Problem to solve: Nothing outside the stretch is wanted. Repeat exactly the lines of the listing below from the one that contains "NSA_HPG = NSA_HEADS // NSA_KV_GROUPS" through the one that contains "conv_w: float32 [1, 3, 5632]", both ends included.

Content starts

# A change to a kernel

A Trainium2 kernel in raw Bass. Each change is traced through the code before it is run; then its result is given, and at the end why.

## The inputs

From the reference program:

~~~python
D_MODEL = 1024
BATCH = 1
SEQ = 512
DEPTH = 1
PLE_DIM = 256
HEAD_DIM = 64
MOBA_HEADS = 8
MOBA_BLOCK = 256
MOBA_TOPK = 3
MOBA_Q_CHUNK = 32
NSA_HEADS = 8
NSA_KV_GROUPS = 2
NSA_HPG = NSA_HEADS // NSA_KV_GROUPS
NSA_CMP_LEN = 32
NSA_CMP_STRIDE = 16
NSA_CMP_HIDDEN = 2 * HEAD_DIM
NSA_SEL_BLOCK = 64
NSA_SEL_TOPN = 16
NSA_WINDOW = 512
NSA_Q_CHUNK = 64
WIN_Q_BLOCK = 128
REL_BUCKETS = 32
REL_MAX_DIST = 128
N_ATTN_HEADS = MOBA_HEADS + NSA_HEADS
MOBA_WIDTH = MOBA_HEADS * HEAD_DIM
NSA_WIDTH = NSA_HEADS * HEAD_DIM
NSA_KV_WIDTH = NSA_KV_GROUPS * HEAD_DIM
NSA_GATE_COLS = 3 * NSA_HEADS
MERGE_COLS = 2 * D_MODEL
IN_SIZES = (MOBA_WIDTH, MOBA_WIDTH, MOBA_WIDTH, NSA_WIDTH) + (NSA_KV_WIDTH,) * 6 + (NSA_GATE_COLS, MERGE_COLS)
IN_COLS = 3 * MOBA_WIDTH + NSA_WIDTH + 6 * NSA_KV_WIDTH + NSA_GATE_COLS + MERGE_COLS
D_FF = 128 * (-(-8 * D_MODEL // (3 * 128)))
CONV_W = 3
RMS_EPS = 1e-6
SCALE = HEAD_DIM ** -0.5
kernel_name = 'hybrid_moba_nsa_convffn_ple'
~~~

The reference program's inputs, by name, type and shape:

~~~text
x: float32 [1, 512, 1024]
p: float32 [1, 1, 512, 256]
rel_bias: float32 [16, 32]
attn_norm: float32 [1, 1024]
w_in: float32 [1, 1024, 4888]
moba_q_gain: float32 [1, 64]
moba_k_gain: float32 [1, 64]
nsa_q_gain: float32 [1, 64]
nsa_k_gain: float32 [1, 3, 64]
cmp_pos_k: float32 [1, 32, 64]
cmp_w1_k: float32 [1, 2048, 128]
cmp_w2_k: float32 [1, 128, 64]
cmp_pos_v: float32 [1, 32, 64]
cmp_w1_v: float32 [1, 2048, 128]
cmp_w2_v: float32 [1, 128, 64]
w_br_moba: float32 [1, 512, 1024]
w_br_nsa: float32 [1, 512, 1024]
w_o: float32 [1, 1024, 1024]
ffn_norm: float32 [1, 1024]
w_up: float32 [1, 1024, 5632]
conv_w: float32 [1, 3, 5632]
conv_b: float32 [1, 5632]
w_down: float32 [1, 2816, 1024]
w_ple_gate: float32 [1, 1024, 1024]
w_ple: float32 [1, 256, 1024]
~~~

Content ends

Answer to this exercise:
NSA_HPG = NSA_HEADS // NSA_KV_GROUPS
NSA_CMP_LEN = 32
NSA_CMP_STRIDE = 16
NSA_CMP_HIDDEN = 2 * HEAD_DIM
NSA_SEL_BLOCK = 64
NSA_SEL_TOPN = 16
NSA_WINDOW = 512
NSA_Q_CHUNK = 64
WIN_Q_BLOCK = 128
REL_BUCKETS = 32
REL_MAX_DIST = 128
N_ATTN_HEADS = MOBA_HEADS + NSA_HEADS
MOBA_WIDTH = MOBA_HEADS * HEAD_DIM
NSA_WIDTH = NSA_HEADS * HEAD_DIM
NSA_KV_WIDTH = NSA_KV_GROUPS * HEAD_DIM
NSA_GATE_COLS = 3 * NSA_HEADS
MERGE_COLS = 2 * D_MODEL
IN_SIZES = (MOBA_WIDTH, MOBA_WIDTH, MOBA_WIDTH, NSA_WIDTH) + (NSA_KV_WIDTH,) * 6 + (NSA_GATE_COLS, MERGE_COLS)
IN_COLS = 3 * MOBA_WIDTH + NSA_WIDTH + 6 * NSA_KV_WIDTH + NSA_GATE_COLS + MERGE_COLS
D_FF = 128 * (-(-8 * D_MODEL // (3 * 128)))
CONV_W = 3
RMS_EPS = 1e-6
SCALE = HEAD_DIM ** -0.5
kernel_name = 'hybrid_moba_nsa_convffn_ple'
~~~

The reference program's inputs, by name, type and shape:

~~~text
x: float32 [1, 512, 1024]
p: float32 [1, 1, 512, 256]
rel_bias: float32 [16, 32]
attn_norm: float32 [1, 1024]
w_in: float32 [1, 1024, 4888]
moba_q_gain: float32 [1, 64]
moba_k_gain: float32 [1, 64]
nsa_q_gain: float32 [1, 64]
nsa_k_gain: float32 [1, 3, 64]
cmp_pos_k: float32 [1, 32, 64]
cmp_w1_k: float32 [1, 2048, 128]
cmp_w2_k: float32 [1, 128, 64]
cmp_pos_v: float32 [1, 32, 64]
cmp_w1_v: float32 [1, 2048, 128]
cmp_w2_v: float32 [1, 128, 64]
w_br_moba: float32 [1, 512, 1024]
w_br_nsa: float32 [1, 512, 1024]
w_o: float32 [1, 1024, 1024]
ffn_norm: float32 [1, 1024]
w_up: float32 [1, 1024, 5632]
conv_w: float32 [1, 3, 5632]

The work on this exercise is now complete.